-------- Extracted data
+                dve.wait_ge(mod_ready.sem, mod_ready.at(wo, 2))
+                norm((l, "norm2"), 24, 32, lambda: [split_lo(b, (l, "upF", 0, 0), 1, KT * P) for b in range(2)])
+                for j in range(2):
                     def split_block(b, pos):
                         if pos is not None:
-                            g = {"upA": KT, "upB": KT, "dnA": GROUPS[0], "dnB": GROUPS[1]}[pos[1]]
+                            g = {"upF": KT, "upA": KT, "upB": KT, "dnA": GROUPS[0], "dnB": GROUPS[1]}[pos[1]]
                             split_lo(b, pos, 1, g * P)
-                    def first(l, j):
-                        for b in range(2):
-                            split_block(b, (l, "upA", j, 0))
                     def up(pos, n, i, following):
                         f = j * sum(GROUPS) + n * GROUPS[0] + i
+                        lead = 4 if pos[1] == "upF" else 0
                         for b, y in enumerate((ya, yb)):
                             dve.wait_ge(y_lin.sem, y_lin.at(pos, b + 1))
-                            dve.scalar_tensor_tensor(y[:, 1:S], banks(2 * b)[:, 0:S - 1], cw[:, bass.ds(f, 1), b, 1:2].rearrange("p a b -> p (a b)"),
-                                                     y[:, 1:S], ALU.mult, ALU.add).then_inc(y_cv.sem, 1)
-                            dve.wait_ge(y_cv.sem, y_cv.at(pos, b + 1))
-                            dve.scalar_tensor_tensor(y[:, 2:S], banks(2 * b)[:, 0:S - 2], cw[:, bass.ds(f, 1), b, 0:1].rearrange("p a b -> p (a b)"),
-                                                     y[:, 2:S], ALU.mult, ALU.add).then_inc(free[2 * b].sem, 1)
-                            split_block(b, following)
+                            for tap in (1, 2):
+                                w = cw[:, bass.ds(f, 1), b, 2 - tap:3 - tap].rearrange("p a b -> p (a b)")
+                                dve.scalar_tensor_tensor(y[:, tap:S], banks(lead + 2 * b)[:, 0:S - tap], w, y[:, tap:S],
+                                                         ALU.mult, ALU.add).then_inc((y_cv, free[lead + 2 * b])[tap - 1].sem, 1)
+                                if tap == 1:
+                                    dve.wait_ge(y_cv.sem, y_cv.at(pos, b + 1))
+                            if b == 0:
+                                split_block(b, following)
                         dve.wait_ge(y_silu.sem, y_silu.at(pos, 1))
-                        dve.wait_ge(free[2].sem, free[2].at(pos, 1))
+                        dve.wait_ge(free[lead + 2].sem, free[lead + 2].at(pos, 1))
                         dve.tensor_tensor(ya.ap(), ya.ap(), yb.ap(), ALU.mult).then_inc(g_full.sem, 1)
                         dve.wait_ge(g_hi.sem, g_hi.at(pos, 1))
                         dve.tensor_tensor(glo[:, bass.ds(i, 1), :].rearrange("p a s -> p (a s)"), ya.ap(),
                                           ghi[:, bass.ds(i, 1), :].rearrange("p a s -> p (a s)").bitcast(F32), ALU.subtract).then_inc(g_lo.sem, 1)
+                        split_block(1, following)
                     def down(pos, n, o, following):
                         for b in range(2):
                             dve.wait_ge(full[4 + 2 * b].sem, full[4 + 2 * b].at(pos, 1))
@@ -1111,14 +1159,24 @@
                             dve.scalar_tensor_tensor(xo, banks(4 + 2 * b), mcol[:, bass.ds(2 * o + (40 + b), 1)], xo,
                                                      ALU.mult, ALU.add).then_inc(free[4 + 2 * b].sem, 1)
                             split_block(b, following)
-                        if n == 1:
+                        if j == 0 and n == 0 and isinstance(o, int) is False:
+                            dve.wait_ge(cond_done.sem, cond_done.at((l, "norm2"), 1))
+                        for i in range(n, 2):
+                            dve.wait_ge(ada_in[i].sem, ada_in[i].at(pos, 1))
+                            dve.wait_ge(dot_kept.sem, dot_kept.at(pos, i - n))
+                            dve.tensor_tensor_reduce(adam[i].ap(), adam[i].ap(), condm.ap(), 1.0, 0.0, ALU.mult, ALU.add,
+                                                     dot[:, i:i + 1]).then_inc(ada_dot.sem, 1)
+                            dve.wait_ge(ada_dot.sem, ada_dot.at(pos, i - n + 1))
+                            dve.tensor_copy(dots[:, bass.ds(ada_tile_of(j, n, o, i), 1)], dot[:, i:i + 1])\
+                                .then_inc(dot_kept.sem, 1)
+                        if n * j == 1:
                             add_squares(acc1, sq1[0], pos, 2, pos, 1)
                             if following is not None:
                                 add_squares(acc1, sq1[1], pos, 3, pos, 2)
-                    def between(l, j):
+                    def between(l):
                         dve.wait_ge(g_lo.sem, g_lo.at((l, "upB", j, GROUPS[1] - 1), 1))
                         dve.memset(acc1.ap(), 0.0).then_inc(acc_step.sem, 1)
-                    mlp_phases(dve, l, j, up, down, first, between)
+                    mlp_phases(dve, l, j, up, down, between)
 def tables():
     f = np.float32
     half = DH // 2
----------------
**Required work:** Nothing in the listing above may be altered; transcribe all of it.

**Reply:**
+                dve.wait_ge(mod_ready.sem, mod_ready.at(wo, 2))
+                norm((l, "norm2"), 24, 32, lambda: [split_lo(b, (l, "upF", 0, 0), 1, KT * P) for b in range(2)])
+                for j in range(2):
                     def split_block(b, pos):
                         if pos is not None:
-                            g = {"upA": KT, "upB": KT, "dnA": GROUPS[0], "dnB": GROUPS[1]}[pos[1]]
+                            g = {"upF": KT, "upA": KT, "upB": KT, "dnA": GROUPS[0], "dnB": GROUPS[1]}[pos[1]]
                             split_lo(b, pos, 1, g * P)
-                    def first(l, j):
-                        for b in range(2):
-                            split_block(b, (l, "upA", j, 0))
                     def up(pos, n, i, following):
                         f = j * sum(GROUPS) + n * GROUPS[0] + i
+                        lead = 4 if pos[1] == "upF" else 0
                         for b, y in enumerate((ya, yb)):
                             dve.wait_ge(y_lin.sem, y_lin.at(pos, b + 1))
-                            dve.scalar_tensor_tensor(y[:, 1:S], banks(2 * b)[:, 0:S - 1], cw[:, bass.ds(f, 1), b, 1:2].rearrange("p a b -> p (a b)"),
-                                                     y[:, 1:S], ALU.mult, ALU.add).then_inc(y_cv.sem, 1)
-                            dve.wait_ge(y_cv.sem, y_cv.at(pos, b + 1))
-                            dve.scalar_tensor_tensor(y[:, 2:S], banks(2 * b)[:, 0:S - 2], cw[:, bass.ds(f, 1), b, 0:1].rearrange("p a b -> p (a b)"),
-                                                     y[:, 2:S], ALU.mult, ALU.add).then_inc(free[2 * b].sem, 1)
-                            split_block(b, following)
+                            for tap in (1, 2):
+                                w = cw[:, bass.ds(f, 1), b, 2 - tap:3 - tap].rearrange("p a b -> p (a b)")
+                                dve.scalar_tensor_tensor(y[:, tap:S], banks(lead + 2 * b)[:, 0:S - tap], w, y[:, tap:S],
+                                                         ALU.mult, ALU.add).then_inc((y_cv, free[lead + 2 * b])[tap - 1].sem, 1)
+                                if tap == 1:
+                                    dve.wait_ge(y_cv.sem, y_cv.at(pos, b + 1))
+                            if b == 0:
+                                split_block(b, following)
                         dve.wait_ge(y_silu.sem, y_silu.at(pos, 1))
-                        dve.wait_ge(free[2].sem, free[2].at(pos, 1))
+                        dve.wait_ge(free[lead + 2].sem, free[lead + 2].at(pos, 1))
                         dve.tensor_tensor(ya.ap(), ya.ap(), yb.ap(), ALU.mult).then_inc(g_full.sem, 1)
                         dve.wait_ge(g_hi.sem, g_hi.at(pos, 1))
                         dve.tensor_tensor(glo[:, bass.ds(i, 1), :].rearrange("p a s -> p (a s)"), ya.ap(),
                                           ghi[:, bass.ds(i, 1), :].rearrange("p a s -> p (a s)").bitcast(F32), ALU.subtract).then_inc(g_lo.sem, 1)
+                        split_block(1, following)
                     def down(pos, n, o, following):
                         for b in range(2):
                             dve.wait_ge(full[4 + 2 * b].sem, full[4 + 2 * b].at(pos, 1))
@@ -1111,14 +1159,24 @@
                             dve.scalar_tensor_tensor(xo, banks(4 + 2 * b), mcol[:, bass.ds(2 * o + (40 + b), 1)], xo,
                                                      ALU.mult, ALU.add).then_inc(free[4 + 2 * b].sem, 1)
                             split_block(b, following)
-                        if n == 1:
+                        if j == 0 and n == 0 and isinstance(o, int) is False:
+                            dve.wait_ge(cond_done.sem, cond_done.at((l, "norm2"), 1))
+                        for i in range(n, 2):
+                            dve.wait_ge(ada_in[i].sem, ada_in[i].at(pos, 1))
+                            dve.wait_ge(dot_kept.sem, dot_kept.at(pos, i - n))
+                            dve.tensor_tensor_reduce(adam[i].ap(), adam[i].ap(), condm.ap(), 1.0, 0.0, ALU.mult, ALU.add,
+                                                     dot[:, i:i + 1]).then_inc(ada_dot.sem, 1)
+                            dve.wait_ge(ada_dot.sem, ada_dot.at(pos, i - n + 1))
+                            dve.tensor_copy(dots[:, bass.ds(ada_tile_of(j, n, o, i), 1)], dot[:, i:i + 1])\
+                                .then_inc(dot_kept.sem, 1)
+                        if n * j == 1:
                             add_squares(acc1, sq1[0], pos, 2, pos, 1)
                             if following is not None:
                                 add_squares(acc1, sq1[1], pos, 3, pos, 2)
-                    def between(l, j):
+                    def between(l):
                         dve.wait_ge(g_lo.sem, g_lo.at((l, "upB", j, GROUPS[1] - 1), 1))
                         dve.memset(acc1.ap(), 0.0).then_inc(acc_step.sem, 1)
-                    mlp_phases(dve, l, j, up, down, first, between)
+                    mlp_phases(dve, l, j, up, down, between)
 def tables():
     f = np.float32
     half = DH // 2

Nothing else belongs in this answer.